**REQUIRED ACTION:**
List each line of the data in which the string "lines" appears.

**RECORDS PROVIDED:**
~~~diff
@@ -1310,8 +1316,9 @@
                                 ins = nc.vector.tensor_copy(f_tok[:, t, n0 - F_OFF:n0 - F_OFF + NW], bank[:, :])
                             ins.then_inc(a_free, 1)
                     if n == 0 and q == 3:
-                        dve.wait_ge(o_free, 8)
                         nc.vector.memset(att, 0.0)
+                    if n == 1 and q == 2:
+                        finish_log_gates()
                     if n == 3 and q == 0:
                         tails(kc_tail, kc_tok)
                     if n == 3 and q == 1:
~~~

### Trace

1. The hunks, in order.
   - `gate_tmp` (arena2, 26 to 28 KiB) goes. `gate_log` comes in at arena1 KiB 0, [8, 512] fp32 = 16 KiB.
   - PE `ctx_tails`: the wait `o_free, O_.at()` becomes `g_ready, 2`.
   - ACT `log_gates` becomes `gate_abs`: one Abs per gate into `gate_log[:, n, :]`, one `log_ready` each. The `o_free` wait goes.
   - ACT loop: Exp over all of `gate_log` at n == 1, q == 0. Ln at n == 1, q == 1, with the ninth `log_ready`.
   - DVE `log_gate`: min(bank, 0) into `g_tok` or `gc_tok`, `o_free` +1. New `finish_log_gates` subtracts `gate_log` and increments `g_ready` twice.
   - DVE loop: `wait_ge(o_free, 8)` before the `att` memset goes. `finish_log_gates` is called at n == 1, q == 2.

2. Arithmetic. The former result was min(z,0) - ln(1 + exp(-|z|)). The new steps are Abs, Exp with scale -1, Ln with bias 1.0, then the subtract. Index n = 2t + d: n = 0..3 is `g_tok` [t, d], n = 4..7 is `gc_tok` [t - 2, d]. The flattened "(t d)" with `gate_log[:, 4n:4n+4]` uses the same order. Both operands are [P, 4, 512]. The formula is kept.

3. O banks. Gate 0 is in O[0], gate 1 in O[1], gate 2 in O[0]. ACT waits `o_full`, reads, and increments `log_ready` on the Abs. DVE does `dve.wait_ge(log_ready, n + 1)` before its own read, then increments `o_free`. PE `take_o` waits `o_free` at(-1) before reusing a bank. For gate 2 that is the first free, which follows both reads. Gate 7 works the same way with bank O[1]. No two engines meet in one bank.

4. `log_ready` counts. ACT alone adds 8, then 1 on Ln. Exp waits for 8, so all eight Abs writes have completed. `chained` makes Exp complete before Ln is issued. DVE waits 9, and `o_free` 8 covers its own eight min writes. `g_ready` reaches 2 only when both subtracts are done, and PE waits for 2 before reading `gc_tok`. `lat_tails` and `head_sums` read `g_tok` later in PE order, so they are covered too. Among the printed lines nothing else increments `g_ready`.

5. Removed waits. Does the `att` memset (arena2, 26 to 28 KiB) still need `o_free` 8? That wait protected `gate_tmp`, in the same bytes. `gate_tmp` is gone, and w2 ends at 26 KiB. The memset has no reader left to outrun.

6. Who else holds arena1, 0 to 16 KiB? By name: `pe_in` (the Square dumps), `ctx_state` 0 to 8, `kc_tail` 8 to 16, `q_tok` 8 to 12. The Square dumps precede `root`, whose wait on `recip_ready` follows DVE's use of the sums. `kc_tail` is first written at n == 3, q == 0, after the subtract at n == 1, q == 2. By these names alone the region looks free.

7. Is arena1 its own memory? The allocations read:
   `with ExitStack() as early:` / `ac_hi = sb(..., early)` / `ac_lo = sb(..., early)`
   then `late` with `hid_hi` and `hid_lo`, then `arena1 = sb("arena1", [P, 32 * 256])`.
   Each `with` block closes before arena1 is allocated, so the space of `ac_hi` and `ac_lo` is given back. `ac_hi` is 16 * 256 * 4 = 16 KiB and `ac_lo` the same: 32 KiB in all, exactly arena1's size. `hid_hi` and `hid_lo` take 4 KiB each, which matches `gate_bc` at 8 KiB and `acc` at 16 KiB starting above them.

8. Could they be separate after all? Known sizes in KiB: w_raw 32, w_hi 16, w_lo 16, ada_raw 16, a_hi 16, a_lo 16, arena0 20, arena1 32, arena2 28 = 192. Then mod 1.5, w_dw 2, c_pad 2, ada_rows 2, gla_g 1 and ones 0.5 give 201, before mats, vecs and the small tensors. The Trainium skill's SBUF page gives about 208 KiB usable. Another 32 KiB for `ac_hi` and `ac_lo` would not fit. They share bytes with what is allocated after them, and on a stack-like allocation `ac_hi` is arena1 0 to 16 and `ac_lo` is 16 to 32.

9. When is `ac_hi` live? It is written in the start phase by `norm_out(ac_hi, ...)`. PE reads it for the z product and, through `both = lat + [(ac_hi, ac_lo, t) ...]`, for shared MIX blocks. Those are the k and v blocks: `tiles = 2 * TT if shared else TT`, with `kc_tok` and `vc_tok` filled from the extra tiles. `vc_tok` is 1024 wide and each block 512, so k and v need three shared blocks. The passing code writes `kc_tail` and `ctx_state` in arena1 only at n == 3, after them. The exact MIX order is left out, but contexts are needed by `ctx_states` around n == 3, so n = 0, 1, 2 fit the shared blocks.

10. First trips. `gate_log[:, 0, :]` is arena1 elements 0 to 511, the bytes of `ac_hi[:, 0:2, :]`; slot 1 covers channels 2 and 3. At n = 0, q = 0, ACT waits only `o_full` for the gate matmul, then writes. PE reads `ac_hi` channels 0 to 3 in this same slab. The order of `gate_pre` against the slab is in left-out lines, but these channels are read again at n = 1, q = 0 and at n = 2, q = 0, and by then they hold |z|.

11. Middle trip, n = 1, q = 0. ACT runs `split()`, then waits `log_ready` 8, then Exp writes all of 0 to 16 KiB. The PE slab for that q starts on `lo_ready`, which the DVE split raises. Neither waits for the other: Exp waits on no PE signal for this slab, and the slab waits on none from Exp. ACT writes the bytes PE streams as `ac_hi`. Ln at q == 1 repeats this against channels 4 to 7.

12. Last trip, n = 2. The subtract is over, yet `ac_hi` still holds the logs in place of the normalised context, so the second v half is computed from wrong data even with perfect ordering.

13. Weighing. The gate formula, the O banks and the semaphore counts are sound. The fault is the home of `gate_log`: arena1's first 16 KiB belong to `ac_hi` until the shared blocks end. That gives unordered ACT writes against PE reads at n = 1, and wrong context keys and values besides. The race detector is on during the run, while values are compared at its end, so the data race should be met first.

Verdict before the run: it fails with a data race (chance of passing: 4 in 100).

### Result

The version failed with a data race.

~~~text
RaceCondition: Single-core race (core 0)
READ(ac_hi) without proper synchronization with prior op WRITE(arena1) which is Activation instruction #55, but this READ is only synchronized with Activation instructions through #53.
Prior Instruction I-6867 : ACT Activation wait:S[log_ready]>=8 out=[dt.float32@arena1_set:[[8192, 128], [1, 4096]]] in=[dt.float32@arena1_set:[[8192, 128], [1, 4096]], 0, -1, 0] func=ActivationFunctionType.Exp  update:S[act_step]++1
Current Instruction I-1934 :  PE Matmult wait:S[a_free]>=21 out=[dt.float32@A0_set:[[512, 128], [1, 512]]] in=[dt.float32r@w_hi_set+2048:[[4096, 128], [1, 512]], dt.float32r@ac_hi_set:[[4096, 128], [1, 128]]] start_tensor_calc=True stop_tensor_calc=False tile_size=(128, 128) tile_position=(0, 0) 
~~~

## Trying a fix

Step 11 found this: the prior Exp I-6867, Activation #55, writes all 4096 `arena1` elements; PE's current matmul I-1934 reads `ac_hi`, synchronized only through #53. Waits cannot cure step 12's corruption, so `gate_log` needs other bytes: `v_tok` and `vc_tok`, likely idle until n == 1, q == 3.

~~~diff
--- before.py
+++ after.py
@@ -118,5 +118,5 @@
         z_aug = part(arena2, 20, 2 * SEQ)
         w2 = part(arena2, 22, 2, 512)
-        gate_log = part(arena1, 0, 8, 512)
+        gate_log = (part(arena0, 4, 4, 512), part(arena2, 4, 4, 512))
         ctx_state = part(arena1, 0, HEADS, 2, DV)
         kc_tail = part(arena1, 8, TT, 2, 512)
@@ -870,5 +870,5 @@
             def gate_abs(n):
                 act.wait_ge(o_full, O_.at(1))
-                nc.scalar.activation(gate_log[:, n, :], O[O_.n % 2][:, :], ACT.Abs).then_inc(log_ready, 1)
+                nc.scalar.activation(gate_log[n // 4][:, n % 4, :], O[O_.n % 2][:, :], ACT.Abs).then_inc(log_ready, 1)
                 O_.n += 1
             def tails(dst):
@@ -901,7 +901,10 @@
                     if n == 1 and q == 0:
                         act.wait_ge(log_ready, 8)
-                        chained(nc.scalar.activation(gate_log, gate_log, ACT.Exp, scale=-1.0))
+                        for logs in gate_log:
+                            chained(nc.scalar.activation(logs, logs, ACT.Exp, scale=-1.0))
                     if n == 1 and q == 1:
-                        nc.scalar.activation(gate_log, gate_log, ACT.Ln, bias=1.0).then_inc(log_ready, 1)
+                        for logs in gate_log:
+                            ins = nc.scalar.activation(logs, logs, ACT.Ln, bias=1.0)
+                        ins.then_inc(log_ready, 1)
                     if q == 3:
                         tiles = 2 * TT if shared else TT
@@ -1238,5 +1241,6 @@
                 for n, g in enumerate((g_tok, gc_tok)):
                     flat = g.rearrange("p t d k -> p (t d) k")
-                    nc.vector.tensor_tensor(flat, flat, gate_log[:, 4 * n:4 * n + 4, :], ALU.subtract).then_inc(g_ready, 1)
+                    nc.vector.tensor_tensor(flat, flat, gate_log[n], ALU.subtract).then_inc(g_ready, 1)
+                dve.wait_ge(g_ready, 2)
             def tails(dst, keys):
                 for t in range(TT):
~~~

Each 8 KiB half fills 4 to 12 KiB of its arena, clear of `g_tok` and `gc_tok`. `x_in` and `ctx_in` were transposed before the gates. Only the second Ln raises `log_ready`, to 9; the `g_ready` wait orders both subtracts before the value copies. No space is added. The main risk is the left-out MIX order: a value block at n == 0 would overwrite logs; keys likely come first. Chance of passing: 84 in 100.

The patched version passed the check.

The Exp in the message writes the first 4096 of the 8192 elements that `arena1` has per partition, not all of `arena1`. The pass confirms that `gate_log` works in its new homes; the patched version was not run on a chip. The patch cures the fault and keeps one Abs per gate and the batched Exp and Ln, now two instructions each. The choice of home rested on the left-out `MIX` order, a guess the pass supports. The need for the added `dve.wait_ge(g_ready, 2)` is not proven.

**TASK RESULT:**
4. `log_ready` counts. ACT alone adds 8, then 1 on Ln. Exp waits for 8, so all eight Abs writes have completed. `chained` makes Exp complete before Ln is issued. DVE waits 9, and `o_free` 8 covers its own eight min writes. `g_ready` reaches 2 only when both subtracts are done, and PE waits for 2 before reading `gc_tok`. `lat_tails` and `head_sums` read `g_tok` later in PE order, so they are covered too. Among the printed lines nothing else increments `g_ready`.
10. First trips. `gate_log[:, 0, :]` is arena1 elements 0 to 511, the bytes of `ac_hi[:, 0:2, :]`; slot 1 covers channels 2 and 3. At n = 0, q = 0, ACT waits only `o_full` for the gate matmul, then writes. PE reads `ac_hi` channels 0 to 3 in this same slab. The order of `gate_pre` against the slab is in left-out lines, but these channels are read again at n = 1, q = 0 and at n = 2, q = 0, and by then they hold |z|.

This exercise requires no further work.